In the entries below, which lines run from the one containing "its third plane." to the one containing "- The last all-gather"? Copy exactly those lines, ends included, and no others.

Extracted records:
= = =

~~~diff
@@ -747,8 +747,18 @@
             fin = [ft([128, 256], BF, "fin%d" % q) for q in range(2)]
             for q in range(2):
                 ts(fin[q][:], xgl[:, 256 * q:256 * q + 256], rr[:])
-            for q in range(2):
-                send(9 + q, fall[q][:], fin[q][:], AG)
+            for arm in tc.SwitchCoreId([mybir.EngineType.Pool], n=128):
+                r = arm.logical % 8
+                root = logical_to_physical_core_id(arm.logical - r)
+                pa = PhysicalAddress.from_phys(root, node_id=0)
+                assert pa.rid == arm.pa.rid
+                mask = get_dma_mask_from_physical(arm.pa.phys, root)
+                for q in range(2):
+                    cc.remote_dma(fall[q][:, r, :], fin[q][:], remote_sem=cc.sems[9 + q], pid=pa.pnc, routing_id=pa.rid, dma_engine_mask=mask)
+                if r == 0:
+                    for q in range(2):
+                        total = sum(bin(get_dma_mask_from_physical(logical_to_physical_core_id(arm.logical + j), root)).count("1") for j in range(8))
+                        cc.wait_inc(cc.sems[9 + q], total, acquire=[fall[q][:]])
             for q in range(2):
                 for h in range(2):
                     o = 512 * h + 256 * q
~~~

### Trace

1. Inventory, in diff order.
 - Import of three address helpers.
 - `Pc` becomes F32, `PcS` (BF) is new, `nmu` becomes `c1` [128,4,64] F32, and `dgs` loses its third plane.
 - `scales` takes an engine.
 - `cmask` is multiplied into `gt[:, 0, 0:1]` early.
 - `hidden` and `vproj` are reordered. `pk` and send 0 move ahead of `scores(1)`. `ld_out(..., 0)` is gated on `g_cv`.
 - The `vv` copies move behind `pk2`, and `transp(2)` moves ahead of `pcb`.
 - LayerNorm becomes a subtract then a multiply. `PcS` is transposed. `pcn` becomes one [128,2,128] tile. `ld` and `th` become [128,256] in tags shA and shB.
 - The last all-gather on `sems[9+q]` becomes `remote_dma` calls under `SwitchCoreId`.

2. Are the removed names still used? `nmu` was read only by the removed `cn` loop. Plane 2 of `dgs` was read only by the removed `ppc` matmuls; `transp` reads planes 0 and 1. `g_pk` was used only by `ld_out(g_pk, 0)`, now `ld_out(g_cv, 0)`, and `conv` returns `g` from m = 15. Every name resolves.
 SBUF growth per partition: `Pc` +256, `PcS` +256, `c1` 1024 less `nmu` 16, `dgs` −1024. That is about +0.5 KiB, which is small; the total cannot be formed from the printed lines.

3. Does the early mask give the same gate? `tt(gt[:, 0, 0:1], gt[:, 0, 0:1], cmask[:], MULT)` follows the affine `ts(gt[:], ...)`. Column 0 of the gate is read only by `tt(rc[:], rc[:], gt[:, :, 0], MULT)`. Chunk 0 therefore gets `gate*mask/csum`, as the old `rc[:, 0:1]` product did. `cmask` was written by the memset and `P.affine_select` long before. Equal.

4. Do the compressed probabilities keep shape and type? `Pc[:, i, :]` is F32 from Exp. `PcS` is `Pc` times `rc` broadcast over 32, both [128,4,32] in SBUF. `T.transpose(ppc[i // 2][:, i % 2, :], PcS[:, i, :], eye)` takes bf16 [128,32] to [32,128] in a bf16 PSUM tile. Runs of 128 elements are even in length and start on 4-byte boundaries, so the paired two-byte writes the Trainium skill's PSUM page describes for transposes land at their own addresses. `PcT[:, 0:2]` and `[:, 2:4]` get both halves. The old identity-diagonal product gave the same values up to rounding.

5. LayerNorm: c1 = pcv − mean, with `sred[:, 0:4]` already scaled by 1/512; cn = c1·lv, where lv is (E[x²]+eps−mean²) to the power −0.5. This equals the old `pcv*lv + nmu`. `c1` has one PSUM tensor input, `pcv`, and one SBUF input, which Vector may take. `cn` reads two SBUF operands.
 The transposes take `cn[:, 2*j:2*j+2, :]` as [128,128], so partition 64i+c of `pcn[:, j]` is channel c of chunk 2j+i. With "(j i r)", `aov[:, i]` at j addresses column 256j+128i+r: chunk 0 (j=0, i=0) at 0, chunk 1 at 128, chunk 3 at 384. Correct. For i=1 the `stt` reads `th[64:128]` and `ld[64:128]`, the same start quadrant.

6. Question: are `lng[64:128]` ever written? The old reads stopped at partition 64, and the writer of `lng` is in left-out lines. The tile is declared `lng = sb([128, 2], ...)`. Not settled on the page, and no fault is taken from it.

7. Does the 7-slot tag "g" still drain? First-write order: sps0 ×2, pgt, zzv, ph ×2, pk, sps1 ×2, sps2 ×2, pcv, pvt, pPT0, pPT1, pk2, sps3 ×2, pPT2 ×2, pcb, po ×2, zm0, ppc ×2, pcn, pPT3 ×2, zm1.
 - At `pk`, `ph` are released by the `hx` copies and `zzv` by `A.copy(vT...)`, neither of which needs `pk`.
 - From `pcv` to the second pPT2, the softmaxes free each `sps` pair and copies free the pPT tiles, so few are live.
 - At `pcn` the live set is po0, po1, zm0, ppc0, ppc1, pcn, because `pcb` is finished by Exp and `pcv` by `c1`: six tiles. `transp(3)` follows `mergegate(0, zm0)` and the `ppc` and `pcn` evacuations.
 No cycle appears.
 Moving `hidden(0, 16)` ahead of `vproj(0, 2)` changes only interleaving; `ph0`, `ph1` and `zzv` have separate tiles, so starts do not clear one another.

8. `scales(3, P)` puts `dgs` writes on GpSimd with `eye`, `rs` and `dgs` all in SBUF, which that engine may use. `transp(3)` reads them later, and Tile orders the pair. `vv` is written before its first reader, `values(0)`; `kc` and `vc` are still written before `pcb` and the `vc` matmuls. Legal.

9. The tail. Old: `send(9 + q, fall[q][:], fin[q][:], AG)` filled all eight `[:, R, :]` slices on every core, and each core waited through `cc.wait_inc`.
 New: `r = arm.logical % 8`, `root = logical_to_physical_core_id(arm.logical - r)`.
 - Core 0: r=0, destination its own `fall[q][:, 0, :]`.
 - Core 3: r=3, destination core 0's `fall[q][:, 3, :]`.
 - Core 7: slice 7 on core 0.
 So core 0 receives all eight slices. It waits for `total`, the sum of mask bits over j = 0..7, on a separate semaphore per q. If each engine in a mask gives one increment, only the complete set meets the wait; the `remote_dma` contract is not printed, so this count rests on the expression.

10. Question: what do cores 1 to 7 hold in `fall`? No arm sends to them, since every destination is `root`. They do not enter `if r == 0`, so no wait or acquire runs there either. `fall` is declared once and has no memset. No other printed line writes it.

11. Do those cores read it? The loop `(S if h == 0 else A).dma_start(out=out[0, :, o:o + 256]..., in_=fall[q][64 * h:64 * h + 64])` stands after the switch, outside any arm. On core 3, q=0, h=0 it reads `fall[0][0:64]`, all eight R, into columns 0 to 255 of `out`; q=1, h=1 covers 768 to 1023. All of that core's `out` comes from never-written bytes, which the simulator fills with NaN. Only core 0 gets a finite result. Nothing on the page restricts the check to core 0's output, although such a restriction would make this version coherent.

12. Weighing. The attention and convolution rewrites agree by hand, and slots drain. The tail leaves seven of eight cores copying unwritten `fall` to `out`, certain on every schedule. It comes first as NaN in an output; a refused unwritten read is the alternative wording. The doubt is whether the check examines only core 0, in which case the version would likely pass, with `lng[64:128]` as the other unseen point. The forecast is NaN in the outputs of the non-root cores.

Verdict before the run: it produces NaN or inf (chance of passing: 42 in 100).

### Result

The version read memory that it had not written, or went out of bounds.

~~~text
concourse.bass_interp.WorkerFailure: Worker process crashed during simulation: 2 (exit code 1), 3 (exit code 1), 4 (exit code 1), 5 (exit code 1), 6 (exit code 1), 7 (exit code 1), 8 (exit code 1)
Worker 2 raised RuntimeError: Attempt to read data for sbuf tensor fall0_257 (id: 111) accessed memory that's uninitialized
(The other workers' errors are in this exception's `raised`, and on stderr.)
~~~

= = =

> **Answer section**
 - `Pc` becomes F32, `PcS` (BF) is new, `nmu` becomes `c1` [128,4,64] F32, and `dgs` loses its third plane.
 - `scales` takes an engine.
 - `cmask` is multiplied into `gt[:, 0, 0:1]` early.
 - `hidden` and `vproj` are reordered. `pk` and send 0 move ahead of `scores(1)`. `ld_out(..., 0)` is gated on `g_cv`.
 - The `vv` copies move behind `pk2`, and `transp(2)` moves ahead of `pcb`.
 - LayerNorm becomes a subtract then a multiply. `PcS` is transposed. `pcn` becomes one [128,2,128] tile. `ld` and `th` become [128,256] in tags shA and shB.
 - The last all-gather on `sems[9+q]` becomes `remote_dma` calls under `SwitchCoreId`.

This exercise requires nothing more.